*What this task involves*
When you reach the line containing "2. xg bytes." in the data below, begin returning lines exactly as written, and stop once the line containing "7. Semaphores of" has been returned.

[Collected data]

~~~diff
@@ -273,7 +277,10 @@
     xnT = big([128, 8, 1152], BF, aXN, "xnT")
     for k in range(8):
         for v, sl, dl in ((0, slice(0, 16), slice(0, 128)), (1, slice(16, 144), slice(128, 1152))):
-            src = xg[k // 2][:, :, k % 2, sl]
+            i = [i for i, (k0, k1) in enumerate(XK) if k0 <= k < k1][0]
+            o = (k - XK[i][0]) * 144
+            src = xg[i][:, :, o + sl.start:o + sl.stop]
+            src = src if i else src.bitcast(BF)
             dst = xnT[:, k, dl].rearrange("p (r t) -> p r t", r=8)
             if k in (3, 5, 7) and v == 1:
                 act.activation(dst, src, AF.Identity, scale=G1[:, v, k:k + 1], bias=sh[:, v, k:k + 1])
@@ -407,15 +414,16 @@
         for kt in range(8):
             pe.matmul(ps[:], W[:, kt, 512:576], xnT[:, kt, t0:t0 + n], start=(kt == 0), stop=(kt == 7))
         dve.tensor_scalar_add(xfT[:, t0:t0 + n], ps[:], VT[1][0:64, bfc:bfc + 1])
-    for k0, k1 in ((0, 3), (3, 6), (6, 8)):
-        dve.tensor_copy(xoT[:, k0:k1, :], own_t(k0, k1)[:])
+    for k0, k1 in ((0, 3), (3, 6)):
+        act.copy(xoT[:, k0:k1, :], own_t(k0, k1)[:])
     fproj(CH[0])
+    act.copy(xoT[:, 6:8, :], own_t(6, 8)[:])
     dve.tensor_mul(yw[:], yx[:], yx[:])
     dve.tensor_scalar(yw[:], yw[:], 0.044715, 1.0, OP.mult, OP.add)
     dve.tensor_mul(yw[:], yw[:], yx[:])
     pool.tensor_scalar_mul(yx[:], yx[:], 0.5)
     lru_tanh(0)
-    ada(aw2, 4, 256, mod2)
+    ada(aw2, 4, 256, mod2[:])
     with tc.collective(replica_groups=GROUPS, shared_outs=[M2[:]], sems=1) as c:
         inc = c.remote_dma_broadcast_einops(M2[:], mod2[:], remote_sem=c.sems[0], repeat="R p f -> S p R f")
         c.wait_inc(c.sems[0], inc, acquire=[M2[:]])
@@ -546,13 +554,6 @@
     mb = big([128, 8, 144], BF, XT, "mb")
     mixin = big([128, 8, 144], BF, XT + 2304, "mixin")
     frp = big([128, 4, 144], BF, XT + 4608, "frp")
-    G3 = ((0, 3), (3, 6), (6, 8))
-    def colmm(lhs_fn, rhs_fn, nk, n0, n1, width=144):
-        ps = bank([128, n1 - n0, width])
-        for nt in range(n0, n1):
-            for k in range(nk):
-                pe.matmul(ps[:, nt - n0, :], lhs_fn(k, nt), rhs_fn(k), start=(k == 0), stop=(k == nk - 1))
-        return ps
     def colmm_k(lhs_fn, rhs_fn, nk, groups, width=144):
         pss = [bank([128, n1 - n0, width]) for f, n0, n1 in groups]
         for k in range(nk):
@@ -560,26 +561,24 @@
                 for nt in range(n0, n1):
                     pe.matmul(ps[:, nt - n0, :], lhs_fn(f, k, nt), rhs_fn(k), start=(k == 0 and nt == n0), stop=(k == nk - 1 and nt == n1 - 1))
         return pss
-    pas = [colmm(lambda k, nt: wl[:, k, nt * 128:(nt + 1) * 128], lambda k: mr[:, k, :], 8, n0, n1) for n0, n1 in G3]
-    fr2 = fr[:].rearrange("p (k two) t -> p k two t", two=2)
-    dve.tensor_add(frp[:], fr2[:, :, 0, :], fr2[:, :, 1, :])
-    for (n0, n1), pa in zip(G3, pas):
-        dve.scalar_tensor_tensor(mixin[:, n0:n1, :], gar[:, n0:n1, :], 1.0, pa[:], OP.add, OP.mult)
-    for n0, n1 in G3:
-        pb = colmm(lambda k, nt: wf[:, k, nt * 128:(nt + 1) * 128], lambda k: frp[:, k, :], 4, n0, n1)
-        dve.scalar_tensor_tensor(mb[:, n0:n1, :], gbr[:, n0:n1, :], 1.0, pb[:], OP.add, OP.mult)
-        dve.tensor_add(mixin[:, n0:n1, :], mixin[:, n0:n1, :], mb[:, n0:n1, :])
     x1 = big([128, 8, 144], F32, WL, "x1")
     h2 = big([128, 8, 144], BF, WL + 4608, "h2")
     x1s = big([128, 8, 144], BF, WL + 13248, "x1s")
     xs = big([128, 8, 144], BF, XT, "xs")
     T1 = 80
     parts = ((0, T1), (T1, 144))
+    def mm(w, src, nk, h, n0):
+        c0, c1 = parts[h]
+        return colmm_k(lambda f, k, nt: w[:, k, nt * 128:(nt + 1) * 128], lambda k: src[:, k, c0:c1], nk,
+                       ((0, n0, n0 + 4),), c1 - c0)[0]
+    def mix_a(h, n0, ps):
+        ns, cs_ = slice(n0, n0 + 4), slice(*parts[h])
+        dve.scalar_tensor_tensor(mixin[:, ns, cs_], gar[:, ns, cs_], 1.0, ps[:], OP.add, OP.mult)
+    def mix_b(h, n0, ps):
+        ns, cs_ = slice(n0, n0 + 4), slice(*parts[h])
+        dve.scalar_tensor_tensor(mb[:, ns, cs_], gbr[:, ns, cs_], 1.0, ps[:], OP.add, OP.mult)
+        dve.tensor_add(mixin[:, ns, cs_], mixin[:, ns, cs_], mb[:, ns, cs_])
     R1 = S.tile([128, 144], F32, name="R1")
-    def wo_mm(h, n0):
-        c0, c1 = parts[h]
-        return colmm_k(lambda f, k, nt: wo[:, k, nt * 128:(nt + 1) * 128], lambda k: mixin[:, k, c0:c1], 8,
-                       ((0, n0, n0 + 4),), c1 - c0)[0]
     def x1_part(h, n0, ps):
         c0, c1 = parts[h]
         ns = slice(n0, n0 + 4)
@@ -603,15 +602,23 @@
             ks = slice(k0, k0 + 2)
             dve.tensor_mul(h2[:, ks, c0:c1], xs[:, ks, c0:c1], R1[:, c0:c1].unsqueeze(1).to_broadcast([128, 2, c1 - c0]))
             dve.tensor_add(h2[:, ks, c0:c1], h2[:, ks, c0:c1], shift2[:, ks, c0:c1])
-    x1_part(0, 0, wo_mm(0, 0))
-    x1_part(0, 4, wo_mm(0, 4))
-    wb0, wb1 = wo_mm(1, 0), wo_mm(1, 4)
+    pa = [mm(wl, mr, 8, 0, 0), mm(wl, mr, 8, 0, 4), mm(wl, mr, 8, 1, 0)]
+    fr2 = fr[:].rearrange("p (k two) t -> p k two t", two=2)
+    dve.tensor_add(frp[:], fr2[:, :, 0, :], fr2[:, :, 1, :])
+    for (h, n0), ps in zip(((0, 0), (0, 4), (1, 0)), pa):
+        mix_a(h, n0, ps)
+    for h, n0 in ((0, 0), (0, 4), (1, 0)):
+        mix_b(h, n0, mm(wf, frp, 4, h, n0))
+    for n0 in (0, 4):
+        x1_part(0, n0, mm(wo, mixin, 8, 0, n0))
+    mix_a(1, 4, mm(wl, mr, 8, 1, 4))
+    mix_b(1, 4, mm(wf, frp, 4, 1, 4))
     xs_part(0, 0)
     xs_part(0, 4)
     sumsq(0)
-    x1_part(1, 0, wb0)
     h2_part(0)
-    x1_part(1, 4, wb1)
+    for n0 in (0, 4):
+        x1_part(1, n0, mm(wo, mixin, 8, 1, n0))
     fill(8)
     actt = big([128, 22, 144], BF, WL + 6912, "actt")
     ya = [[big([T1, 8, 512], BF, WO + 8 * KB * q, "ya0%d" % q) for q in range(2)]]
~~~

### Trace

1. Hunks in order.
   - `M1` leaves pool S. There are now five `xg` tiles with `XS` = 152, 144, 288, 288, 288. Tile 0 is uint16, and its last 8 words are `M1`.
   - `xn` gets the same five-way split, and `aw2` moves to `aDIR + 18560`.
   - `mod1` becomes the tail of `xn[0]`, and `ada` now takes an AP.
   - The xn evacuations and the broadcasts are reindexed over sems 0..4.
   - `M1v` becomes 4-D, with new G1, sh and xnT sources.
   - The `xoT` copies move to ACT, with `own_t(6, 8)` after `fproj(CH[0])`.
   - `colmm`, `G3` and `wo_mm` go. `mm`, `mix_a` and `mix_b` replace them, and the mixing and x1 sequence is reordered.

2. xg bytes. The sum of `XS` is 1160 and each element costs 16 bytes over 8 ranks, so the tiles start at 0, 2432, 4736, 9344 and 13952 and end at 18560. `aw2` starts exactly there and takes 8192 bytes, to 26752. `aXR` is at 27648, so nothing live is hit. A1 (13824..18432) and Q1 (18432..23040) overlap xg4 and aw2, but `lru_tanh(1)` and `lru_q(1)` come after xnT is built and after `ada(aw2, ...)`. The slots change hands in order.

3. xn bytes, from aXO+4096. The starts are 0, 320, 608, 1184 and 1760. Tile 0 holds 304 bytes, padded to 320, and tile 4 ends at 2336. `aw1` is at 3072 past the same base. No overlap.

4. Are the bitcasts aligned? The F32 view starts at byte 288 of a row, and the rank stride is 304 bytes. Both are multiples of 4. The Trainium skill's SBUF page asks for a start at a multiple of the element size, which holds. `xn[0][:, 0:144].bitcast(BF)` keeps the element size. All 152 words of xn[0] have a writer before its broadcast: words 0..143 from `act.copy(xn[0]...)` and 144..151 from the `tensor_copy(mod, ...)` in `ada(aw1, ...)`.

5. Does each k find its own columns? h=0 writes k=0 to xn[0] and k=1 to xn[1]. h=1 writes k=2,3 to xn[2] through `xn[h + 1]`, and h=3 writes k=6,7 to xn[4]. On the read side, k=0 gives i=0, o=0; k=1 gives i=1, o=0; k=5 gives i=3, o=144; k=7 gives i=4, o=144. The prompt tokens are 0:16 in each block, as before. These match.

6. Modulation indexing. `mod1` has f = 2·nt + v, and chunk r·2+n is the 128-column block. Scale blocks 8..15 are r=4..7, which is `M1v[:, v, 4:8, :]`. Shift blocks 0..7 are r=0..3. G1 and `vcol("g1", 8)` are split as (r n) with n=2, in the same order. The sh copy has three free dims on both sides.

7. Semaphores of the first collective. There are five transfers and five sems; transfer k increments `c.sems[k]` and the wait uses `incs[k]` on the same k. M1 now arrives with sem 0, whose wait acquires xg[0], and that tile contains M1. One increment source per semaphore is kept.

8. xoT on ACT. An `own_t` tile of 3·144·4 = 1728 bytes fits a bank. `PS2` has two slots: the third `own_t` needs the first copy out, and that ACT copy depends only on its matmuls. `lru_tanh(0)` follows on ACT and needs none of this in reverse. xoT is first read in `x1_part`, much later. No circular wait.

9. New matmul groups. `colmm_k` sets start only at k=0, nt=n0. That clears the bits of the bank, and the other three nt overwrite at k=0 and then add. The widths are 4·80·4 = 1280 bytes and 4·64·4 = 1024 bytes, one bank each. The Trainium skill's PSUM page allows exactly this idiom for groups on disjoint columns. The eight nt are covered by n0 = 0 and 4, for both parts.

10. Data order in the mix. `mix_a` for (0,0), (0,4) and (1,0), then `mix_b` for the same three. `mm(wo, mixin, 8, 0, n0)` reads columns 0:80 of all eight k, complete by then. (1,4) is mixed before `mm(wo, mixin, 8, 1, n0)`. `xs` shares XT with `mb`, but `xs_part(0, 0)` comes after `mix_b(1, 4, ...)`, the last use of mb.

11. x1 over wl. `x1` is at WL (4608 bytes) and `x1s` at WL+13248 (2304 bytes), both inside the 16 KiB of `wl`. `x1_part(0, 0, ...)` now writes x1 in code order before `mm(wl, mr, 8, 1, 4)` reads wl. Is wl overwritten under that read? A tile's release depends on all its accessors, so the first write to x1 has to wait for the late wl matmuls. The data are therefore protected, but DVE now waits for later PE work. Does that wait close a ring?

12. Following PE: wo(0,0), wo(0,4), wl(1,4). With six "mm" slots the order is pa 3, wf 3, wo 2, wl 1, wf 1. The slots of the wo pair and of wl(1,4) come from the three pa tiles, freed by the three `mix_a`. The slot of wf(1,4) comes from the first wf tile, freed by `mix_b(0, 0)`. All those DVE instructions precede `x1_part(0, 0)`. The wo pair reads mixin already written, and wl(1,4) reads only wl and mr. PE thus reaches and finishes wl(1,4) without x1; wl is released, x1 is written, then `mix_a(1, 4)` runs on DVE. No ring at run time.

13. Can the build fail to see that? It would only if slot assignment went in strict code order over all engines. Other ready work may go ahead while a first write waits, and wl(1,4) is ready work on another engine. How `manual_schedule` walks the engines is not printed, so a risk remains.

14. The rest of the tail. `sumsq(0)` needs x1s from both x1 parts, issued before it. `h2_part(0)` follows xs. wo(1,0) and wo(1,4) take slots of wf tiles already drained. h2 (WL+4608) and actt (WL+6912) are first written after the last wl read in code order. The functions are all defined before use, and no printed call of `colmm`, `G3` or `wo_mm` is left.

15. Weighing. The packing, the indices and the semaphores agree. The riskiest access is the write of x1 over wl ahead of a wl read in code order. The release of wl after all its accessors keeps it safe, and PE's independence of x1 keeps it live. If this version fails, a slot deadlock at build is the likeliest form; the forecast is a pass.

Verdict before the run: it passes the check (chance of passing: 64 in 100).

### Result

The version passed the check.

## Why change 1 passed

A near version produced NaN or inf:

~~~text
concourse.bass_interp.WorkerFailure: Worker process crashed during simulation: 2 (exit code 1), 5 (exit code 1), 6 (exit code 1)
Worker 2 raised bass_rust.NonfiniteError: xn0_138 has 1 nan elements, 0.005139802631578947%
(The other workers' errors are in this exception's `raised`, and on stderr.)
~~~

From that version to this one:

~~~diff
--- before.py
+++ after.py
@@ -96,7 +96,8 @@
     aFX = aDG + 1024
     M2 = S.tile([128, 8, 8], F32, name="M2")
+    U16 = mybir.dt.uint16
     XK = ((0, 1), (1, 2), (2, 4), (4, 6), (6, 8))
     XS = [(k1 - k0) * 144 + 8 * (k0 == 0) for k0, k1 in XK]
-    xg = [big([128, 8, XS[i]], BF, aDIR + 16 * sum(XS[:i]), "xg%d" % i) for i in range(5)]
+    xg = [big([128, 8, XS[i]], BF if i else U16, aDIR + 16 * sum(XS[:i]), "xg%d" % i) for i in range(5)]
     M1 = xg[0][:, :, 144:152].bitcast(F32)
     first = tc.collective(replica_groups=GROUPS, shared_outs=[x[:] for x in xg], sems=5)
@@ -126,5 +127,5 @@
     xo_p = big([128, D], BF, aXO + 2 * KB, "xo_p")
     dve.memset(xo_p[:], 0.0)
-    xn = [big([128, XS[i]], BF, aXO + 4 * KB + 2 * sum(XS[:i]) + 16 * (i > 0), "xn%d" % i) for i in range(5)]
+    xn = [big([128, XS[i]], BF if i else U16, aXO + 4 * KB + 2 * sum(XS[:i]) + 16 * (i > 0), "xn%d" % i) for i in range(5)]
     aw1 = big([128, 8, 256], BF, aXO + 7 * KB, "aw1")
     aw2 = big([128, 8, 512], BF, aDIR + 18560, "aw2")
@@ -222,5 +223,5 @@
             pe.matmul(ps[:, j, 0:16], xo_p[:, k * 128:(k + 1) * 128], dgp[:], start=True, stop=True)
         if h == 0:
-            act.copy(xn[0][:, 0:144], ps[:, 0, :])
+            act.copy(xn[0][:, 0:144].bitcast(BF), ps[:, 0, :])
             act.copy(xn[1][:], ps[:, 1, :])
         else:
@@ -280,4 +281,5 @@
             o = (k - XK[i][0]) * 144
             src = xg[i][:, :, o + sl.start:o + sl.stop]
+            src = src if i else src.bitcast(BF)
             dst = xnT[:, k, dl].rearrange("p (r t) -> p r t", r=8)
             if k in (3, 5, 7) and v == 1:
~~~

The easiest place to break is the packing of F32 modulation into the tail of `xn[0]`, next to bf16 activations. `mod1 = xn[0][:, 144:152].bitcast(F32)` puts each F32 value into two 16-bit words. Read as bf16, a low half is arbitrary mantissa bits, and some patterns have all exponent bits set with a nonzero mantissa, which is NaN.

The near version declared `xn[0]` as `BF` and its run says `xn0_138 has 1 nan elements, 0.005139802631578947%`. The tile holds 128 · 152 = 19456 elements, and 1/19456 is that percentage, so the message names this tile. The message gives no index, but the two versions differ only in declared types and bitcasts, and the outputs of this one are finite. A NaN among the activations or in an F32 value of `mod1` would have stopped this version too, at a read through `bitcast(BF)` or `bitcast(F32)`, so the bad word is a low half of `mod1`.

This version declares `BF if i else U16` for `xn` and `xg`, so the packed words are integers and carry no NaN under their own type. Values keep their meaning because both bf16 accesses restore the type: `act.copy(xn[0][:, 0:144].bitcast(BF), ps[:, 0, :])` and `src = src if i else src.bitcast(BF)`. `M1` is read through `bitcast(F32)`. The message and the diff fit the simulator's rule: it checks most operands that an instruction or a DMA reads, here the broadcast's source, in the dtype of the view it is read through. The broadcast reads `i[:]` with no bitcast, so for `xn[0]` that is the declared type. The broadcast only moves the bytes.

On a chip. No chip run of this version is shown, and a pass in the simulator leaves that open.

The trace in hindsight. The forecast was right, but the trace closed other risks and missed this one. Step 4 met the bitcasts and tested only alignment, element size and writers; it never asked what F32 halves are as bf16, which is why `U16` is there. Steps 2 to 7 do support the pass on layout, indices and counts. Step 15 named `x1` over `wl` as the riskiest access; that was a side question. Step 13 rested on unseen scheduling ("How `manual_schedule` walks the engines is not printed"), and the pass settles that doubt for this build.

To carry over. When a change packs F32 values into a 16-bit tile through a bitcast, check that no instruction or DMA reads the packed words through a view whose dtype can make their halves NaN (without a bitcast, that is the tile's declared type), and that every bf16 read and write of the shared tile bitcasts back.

*Response*
2. xg bytes. The sum of `XS` is 1160 and each element costs 16 bytes over 8 ranks, so the tiles start at 0, 2432, 4736, 9344 and 13952 and end at 18560. `aw2` starts exactly there and takes 8192 bytes, to 26752. `aXR` is at 27648, so nothing live is hit. A1 (13824..18432) and Q1 (18432..23040) overlap xg4 and aw2, but `lru_tanh(1)` and `lru_q(1)` come after xnT is built and after `ada(aw2, ...)`. The slots change hands in order.

3. xn bytes, from aXO+4096. The starts are 0, 320, 608, 1184 and 1760. Tile 0 holds 304 bytes, padded to 320, and tile 4 ends at 2336. `aw1` is at 3072 past the same base. No overlap.

4. Are the bitcasts aligned? The F32 view starts at byte 288 of a row, and the rank stride is 304 bytes. Both are multiples of 4. The Trainium skill's SBUF page asks for a start at a multiple of the element size, which holds. `xn[0][:, 0:144].bitcast(BF)` keeps the element size. All 152 words of xn[0] have a writer before its broadcast: words 0..143 from `act.copy(xn[0]...)` and 144..151 from the `tensor_copy(mod, ...)` in `ada(aw1, ...)`.

5. Does each k find its own columns? h=0 writes k=0 to xn[0] and k=1 to xn[1]. h=1 writes k=2,3 to xn[2] through `xn[h + 1]`, and h=3 writes k=6,7 to xn[4]. On the read side, k=0 gives i=0, o=0; k=1 gives i=1, o=0; k=5 gives i=3, o=144; k=7 gives i=4, o=144. The prompt tokens are 0:16 in each block, as before. These match.

6. Modulation indexing. `mod1` has f = 2·nt + v, and chunk r·2+n is the 128-column block. Scale blocks 8..15 are r=4..7, which is `M1v[:, v, 4:8, :]`. Shift blocks 0..7 are r=0..3. G1 and `vcol("g1", 8)` are split as (r n) with n=2, in the same order. The sh copy has three free dims on both sides.

7. Semaphores of the first collective. There are five transfers and five sems; transfer k increments `c.sems[k]` and the wait uses `incs[k]` on the same k. M1 now arrives with sem 0, whose wait acquires xg[0], and that tile contains M1. One increment source per semaphore is kept.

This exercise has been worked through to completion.